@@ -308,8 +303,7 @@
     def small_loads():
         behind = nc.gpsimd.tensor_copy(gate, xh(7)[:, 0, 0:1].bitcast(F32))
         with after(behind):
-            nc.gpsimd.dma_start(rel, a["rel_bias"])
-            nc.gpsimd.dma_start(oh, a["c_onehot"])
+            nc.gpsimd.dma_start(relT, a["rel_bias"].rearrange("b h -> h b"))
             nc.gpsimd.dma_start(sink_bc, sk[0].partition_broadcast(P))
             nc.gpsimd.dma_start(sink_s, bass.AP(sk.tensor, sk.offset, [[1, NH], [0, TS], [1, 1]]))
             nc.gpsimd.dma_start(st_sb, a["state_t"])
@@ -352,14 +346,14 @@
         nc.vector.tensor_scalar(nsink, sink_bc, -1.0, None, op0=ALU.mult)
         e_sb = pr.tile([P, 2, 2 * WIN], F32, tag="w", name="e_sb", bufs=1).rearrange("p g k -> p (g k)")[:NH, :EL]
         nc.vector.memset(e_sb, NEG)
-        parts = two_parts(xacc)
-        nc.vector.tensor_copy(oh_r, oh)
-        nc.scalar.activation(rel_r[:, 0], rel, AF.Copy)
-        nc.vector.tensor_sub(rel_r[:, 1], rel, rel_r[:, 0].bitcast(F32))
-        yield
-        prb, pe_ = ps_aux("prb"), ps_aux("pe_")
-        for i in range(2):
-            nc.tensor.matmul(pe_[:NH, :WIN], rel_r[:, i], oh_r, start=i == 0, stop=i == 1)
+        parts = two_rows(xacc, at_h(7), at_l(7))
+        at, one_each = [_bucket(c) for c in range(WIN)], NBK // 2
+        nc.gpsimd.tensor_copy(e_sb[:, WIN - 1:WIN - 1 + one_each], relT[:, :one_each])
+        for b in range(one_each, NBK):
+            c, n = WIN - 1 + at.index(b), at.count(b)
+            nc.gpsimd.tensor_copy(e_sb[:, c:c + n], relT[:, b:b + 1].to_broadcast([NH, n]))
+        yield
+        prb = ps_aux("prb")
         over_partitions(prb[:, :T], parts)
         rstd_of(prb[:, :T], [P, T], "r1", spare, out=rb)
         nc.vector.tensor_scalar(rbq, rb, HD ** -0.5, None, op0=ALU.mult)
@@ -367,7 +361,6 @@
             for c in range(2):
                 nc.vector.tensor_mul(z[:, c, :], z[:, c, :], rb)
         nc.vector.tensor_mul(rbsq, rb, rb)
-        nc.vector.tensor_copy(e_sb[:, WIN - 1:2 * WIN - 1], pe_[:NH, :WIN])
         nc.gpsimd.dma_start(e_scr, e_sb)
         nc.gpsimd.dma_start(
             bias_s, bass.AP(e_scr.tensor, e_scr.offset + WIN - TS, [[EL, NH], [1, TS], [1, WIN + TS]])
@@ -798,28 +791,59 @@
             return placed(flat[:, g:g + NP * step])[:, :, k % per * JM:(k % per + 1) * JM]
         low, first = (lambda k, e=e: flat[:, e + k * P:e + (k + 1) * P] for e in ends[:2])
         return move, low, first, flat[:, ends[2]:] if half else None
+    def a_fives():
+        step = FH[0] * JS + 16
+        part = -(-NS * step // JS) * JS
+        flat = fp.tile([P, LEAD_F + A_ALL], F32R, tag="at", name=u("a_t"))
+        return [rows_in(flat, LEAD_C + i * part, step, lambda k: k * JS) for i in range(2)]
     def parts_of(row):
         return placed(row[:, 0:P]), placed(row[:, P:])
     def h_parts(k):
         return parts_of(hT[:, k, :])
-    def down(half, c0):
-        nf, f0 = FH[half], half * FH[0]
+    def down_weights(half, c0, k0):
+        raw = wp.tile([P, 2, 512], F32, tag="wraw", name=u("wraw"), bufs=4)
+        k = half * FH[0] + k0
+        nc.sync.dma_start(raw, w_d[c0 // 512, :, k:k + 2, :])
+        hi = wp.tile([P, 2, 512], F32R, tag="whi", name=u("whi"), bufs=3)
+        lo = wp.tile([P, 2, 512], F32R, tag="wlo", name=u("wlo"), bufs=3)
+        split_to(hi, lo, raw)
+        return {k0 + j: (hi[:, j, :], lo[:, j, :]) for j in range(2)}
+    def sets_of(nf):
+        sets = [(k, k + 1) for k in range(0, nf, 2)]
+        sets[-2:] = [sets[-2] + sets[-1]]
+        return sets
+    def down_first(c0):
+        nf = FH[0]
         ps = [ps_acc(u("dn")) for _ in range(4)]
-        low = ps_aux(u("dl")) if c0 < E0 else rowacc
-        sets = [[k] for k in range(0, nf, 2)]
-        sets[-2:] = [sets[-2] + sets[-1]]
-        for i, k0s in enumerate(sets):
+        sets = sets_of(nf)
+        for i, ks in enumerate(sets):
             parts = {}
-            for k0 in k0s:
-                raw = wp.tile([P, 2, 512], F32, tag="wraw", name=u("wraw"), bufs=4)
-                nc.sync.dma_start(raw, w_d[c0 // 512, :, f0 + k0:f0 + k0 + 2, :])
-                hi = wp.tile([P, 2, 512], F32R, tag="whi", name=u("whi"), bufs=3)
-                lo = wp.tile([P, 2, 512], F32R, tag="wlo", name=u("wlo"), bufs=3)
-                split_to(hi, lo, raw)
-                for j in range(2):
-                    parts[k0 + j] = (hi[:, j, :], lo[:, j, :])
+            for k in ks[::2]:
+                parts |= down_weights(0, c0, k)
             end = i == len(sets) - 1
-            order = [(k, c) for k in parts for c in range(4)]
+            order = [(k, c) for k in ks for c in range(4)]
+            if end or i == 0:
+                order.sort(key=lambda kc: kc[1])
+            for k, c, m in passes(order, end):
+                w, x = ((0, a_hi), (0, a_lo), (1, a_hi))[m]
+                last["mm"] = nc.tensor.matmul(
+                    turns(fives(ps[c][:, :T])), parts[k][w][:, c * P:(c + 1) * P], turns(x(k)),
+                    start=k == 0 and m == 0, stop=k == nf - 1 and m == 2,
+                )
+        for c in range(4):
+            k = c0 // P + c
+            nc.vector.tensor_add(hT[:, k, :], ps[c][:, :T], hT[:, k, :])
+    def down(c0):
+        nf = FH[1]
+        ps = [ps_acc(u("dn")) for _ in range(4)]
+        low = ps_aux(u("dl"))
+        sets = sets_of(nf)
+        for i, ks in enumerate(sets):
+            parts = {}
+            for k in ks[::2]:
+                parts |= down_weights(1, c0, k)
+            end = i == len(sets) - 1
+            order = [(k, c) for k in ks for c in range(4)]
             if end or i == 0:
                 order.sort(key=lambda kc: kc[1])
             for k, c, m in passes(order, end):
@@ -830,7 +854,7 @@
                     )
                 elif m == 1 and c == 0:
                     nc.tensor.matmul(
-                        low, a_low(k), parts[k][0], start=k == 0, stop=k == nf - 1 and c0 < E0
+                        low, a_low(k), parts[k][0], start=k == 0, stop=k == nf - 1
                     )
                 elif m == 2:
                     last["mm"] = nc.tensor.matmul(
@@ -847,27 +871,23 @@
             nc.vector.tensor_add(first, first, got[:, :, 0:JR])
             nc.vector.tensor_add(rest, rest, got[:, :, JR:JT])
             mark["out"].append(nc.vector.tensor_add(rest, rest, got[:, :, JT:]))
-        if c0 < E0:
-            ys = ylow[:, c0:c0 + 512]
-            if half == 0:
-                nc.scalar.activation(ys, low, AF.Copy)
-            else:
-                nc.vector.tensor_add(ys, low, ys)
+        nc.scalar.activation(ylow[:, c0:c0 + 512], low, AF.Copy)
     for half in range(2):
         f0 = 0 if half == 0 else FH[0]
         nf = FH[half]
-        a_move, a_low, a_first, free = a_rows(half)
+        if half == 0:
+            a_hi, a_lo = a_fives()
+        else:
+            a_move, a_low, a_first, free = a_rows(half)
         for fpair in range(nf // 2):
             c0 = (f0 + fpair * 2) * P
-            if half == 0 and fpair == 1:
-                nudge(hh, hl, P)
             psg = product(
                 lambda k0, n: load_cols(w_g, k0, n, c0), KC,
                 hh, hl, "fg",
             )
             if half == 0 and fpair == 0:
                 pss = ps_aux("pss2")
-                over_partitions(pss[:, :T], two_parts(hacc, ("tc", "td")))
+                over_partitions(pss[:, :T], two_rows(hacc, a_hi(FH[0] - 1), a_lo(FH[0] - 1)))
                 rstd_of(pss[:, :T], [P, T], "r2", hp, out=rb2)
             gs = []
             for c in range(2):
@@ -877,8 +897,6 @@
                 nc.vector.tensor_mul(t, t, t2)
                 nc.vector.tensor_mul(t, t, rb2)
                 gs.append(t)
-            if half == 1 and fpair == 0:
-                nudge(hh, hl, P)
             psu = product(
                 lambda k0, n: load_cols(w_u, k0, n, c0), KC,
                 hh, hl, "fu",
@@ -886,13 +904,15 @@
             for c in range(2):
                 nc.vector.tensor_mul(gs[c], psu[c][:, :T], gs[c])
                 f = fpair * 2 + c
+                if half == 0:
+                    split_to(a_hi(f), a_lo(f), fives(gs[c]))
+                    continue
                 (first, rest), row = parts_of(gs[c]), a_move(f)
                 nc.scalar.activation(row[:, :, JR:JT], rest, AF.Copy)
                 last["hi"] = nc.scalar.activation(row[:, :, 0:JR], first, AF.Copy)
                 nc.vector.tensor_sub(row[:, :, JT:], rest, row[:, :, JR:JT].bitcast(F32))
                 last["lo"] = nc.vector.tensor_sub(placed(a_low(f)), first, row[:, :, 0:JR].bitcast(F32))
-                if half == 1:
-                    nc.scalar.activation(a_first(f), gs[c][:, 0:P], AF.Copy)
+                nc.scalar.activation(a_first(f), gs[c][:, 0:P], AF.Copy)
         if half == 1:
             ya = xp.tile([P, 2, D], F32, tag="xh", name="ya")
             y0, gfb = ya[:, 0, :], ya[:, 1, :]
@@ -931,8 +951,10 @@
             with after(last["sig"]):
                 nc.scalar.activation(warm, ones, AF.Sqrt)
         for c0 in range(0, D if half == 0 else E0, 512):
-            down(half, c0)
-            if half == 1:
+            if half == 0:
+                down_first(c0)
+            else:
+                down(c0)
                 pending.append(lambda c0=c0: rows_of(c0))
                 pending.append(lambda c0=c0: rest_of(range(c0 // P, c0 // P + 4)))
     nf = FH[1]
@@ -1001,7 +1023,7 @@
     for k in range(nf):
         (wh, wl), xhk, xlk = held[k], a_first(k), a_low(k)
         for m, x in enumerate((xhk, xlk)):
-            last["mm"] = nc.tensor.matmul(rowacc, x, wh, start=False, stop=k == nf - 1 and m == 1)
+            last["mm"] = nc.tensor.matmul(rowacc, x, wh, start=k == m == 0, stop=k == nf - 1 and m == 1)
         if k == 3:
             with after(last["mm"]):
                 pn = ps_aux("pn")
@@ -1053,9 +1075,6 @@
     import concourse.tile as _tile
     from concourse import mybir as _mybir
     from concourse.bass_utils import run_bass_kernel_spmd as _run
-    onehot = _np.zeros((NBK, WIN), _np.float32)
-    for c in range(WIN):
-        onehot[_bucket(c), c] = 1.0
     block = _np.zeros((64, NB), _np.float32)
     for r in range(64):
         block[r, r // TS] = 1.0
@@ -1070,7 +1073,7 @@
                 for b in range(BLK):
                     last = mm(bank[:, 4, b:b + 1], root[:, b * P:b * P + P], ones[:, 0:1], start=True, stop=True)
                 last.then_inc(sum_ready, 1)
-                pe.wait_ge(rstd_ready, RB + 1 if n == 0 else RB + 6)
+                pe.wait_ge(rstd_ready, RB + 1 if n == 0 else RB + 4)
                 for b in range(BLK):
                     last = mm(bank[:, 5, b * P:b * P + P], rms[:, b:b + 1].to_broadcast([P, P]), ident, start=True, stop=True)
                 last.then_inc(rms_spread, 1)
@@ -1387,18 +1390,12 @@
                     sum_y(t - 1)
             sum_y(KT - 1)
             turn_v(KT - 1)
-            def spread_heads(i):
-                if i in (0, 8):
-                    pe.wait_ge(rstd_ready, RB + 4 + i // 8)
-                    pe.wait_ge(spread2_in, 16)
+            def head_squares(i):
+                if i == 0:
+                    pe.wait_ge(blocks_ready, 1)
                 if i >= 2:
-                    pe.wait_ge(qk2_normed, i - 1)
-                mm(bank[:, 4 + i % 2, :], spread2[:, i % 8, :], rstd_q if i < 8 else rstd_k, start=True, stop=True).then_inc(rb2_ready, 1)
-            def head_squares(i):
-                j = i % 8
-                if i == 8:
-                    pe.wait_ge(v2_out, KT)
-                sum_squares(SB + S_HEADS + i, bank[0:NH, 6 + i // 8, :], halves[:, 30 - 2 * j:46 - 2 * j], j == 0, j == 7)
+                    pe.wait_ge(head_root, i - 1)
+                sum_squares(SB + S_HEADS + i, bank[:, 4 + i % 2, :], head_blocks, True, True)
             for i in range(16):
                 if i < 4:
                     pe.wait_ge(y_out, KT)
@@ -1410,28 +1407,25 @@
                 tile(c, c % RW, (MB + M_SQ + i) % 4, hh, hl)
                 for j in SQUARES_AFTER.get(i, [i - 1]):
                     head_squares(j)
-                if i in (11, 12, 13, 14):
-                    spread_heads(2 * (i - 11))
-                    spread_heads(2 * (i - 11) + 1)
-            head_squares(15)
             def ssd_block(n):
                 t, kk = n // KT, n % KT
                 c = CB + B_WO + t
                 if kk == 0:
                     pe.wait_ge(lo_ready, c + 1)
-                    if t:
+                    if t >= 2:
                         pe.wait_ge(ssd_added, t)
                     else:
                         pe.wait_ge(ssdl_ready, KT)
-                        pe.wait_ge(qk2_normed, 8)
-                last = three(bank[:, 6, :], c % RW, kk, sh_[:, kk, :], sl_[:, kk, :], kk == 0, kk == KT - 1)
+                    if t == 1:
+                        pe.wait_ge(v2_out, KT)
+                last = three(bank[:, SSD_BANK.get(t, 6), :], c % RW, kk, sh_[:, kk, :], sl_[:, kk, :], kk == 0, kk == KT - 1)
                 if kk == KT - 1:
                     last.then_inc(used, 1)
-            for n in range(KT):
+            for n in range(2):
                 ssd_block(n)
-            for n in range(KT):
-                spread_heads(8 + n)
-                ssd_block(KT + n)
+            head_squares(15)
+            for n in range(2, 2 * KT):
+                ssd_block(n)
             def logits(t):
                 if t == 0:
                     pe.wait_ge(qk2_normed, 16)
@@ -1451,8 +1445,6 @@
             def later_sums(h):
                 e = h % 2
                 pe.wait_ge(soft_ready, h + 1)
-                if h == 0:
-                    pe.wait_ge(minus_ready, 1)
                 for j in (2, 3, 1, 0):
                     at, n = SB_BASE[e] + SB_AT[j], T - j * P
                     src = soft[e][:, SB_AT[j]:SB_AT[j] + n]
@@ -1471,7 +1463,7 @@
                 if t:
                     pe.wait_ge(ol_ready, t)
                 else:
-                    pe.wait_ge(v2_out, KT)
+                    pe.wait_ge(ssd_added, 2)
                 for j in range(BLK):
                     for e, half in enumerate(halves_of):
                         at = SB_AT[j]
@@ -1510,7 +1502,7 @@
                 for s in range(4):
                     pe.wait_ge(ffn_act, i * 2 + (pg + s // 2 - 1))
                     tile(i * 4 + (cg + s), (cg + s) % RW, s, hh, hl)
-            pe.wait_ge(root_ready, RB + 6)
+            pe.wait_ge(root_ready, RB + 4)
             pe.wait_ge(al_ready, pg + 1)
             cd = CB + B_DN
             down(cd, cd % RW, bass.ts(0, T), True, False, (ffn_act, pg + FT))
────
Starting with the first line of the listing, output each line exactly until you have included the one containing "-798,28 +791,59 @@".

Task response:
@@ -308,8 +303,7 @@
     def small_loads():
         behind = nc.gpsimd.tensor_copy(gate, xh(7)[:, 0, 0:1].bitcast(F32))
         with after(behind):
-            nc.gpsimd.dma_start(rel, a["rel_bias"])
-            nc.gpsimd.dma_start(oh, a["c_onehot"])
+            nc.gpsimd.dma_start(relT, a["rel_bias"].rearrange("b h -> h b"))
             nc.gpsimd.dma_start(sink_bc, sk[0].partition_broadcast(P))
             nc.gpsimd.dma_start(sink_s, bass.AP(sk.tensor, sk.offset, [[1, NH], [0, TS], [1, 1]]))
             nc.gpsimd.dma_start(st_sb, a["state_t"])
@@ -352,14 +346,14 @@
         nc.vector.tensor_scalar(nsink, sink_bc, -1.0, None, op0=ALU.mult)
         e_sb = pr.tile([P, 2, 2 * WIN], F32, tag="w", name="e_sb", bufs=1).rearrange("p g k -> p (g k)")[:NH, :EL]
         nc.vector.memset(e_sb, NEG)
-        parts = two_parts(xacc)
-        nc.vector.tensor_copy(oh_r, oh)
-        nc.scalar.activation(rel_r[:, 0], rel, AF.Copy)
-        nc.vector.tensor_sub(rel_r[:, 1], rel, rel_r[:, 0].bitcast(F32))
-        yield
-        prb, pe_ = ps_aux("prb"), ps_aux("pe_")
-        for i in range(2):
-            nc.tensor.matmul(pe_[:NH, :WIN], rel_r[:, i], oh_r, start=i == 0, stop=i == 1)
+        parts = two_rows(xacc, at_h(7), at_l(7))
+        at, one_each = [_bucket(c) for c in range(WIN)], NBK // 2
+        nc.gpsimd.tensor_copy(e_sb[:, WIN - 1:WIN - 1 + one_each], relT[:, :one_each])
+        for b in range(one_each, NBK):
+            c, n = WIN - 1 + at.index(b), at.count(b)
+            nc.gpsimd.tensor_copy(e_sb[:, c:c + n], relT[:, b:b + 1].to_broadcast([NH, n]))
+        yield
+        prb = ps_aux("prb")
         over_partitions(prb[:, :T], parts)
         rstd_of(prb[:, :T], [P, T], "r1", spare, out=rb)
         nc.vector.tensor_scalar(rbq, rb, HD ** -0.5, None, op0=ALU.mult)
@@ -367,7 +361,6 @@
             for c in range(2):
                 nc.vector.tensor_mul(z[:, c, :], z[:, c, :], rb)
         nc.vector.tensor_mul(rbsq, rb, rb)
-        nc.vector.tensor_copy(e_sb[:, WIN - 1:2 * WIN - 1], pe_[:NH, :WIN])
         nc.gpsimd.dma_start(e_scr, e_sb)
         nc.gpsimd.dma_start(
             bias_s, bass.AP(e_scr.tensor, e_scr.offset + WIN - TS, [[EL, NH], [1, TS], [1, WIN + TS]])
@@ -798,28 +791,59 @@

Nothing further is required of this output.